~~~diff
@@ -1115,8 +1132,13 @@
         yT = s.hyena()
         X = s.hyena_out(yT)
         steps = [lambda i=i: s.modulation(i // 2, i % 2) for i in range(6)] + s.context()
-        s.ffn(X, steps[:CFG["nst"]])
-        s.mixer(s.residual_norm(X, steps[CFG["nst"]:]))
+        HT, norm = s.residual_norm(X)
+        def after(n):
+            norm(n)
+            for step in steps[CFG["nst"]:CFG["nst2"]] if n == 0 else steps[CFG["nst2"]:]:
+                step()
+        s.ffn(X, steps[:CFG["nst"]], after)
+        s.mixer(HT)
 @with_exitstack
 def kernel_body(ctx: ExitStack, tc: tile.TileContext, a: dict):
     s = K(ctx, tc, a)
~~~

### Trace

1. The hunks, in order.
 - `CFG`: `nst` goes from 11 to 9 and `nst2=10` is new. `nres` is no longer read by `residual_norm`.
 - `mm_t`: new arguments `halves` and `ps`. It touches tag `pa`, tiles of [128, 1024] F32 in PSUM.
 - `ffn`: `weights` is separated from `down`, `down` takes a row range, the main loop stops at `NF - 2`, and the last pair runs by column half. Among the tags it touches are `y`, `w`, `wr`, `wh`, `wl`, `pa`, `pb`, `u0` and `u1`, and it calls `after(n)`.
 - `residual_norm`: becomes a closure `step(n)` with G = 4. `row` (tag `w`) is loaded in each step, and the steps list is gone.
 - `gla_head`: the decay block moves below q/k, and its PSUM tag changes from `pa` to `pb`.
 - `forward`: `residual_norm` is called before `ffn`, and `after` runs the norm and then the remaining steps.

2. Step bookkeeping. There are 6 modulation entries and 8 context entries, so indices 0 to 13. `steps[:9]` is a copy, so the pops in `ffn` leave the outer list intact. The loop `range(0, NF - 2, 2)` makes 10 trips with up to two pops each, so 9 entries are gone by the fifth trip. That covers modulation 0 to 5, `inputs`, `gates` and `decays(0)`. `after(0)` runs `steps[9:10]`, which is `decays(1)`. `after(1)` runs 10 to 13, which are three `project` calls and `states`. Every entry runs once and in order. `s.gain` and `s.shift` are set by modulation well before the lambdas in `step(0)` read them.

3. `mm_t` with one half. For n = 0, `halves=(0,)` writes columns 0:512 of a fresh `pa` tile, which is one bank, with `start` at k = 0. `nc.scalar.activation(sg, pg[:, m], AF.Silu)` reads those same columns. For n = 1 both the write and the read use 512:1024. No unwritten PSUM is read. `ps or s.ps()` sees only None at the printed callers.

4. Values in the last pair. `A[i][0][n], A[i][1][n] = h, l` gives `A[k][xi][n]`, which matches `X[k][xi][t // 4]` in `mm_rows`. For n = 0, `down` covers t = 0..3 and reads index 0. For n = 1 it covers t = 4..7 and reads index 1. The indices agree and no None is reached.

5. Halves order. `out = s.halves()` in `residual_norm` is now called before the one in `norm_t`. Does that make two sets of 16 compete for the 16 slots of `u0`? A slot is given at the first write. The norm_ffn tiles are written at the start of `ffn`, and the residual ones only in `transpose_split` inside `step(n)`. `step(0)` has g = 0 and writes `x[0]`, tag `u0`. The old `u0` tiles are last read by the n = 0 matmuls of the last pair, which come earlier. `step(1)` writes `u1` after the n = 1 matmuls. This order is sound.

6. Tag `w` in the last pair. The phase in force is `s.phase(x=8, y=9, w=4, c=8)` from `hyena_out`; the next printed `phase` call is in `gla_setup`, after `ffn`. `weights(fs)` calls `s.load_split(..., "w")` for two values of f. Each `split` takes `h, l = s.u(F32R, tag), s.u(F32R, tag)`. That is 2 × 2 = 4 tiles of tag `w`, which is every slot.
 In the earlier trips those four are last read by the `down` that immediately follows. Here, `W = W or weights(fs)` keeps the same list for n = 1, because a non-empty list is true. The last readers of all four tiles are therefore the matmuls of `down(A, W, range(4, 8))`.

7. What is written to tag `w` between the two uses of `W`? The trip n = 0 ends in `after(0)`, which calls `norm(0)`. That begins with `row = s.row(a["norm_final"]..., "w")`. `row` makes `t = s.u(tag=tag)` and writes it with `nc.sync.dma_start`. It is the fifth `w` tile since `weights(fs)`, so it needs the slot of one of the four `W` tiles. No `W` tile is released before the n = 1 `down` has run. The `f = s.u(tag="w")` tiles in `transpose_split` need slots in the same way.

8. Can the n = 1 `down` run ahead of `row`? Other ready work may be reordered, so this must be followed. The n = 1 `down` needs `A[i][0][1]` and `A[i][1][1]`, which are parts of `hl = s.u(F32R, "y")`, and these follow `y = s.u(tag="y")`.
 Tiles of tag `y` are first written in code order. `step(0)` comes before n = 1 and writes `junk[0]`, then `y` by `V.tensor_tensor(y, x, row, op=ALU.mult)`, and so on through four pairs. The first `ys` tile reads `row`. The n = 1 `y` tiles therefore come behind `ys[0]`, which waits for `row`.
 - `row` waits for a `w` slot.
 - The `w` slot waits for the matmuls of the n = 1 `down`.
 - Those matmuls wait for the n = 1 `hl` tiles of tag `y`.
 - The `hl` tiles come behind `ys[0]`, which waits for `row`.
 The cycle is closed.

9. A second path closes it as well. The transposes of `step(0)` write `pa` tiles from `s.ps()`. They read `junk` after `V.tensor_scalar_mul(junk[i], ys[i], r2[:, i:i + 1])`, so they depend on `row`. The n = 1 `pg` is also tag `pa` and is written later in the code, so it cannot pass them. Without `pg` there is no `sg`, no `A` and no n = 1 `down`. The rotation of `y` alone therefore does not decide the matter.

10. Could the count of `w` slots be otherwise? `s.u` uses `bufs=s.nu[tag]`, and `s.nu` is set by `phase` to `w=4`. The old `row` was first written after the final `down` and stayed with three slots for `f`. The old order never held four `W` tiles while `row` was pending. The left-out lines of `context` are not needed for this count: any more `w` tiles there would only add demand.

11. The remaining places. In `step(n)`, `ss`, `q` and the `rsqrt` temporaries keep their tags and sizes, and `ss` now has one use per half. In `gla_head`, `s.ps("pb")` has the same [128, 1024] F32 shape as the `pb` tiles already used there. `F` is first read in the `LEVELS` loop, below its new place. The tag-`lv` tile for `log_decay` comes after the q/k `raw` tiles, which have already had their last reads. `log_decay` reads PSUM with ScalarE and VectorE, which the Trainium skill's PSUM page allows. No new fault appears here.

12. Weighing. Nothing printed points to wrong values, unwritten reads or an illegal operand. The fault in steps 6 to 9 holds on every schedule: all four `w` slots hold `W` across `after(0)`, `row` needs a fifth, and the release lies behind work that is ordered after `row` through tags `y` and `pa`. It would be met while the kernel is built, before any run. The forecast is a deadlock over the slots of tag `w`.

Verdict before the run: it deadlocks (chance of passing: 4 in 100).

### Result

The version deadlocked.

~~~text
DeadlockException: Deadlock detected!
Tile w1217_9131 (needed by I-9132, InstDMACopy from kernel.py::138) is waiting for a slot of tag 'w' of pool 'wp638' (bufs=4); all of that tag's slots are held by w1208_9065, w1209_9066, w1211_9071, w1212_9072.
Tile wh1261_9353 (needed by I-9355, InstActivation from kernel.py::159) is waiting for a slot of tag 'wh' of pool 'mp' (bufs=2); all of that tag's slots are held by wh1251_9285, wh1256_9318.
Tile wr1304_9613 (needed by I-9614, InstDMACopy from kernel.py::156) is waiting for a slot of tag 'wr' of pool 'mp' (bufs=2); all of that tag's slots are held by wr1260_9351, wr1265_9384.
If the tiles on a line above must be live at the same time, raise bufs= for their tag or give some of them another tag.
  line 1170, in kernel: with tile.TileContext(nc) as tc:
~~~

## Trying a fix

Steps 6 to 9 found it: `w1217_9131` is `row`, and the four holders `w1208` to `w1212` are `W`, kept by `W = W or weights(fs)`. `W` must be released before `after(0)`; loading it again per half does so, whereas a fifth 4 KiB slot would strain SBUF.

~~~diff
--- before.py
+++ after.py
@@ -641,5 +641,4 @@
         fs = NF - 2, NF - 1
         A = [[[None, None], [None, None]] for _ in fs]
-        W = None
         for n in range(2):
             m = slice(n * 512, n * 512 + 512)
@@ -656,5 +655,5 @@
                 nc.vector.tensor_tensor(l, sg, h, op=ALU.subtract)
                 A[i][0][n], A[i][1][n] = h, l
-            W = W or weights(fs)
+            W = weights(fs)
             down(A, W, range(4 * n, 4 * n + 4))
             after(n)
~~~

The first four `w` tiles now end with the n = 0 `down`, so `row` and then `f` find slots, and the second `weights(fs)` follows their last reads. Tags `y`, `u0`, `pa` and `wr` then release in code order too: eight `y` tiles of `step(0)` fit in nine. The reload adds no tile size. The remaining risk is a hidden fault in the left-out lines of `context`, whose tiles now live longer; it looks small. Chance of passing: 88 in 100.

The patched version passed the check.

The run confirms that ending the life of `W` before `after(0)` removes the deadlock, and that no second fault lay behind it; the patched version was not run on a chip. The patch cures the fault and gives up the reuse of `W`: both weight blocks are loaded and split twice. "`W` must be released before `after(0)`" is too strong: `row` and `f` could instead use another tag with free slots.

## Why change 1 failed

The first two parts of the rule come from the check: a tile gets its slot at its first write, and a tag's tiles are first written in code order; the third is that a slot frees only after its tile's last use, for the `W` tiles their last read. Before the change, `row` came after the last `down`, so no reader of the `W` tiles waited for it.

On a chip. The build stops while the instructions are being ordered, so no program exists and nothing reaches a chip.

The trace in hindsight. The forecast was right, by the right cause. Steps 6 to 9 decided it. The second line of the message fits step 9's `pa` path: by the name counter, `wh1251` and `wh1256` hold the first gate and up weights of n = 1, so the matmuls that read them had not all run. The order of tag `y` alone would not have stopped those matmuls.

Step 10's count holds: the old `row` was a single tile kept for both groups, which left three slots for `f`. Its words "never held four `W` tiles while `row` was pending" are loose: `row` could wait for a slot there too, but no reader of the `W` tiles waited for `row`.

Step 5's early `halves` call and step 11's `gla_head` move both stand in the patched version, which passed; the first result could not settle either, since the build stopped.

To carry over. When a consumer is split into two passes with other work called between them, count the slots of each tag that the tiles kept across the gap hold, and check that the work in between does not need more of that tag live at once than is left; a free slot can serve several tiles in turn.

☆ ☆ ☆ ☆

● **The task**: Among the records above, extract exactly the lines from the line with "If the tiles" to the line with "line 1170, in", both lines included, and leave out the rest.

● **Result for this task**:
If the tiles on a line above must be live at the same time, raise bufs= for their tag or give some of them another tag.
  line 1170, in kernel: with tile.TileContext(nc) as tc:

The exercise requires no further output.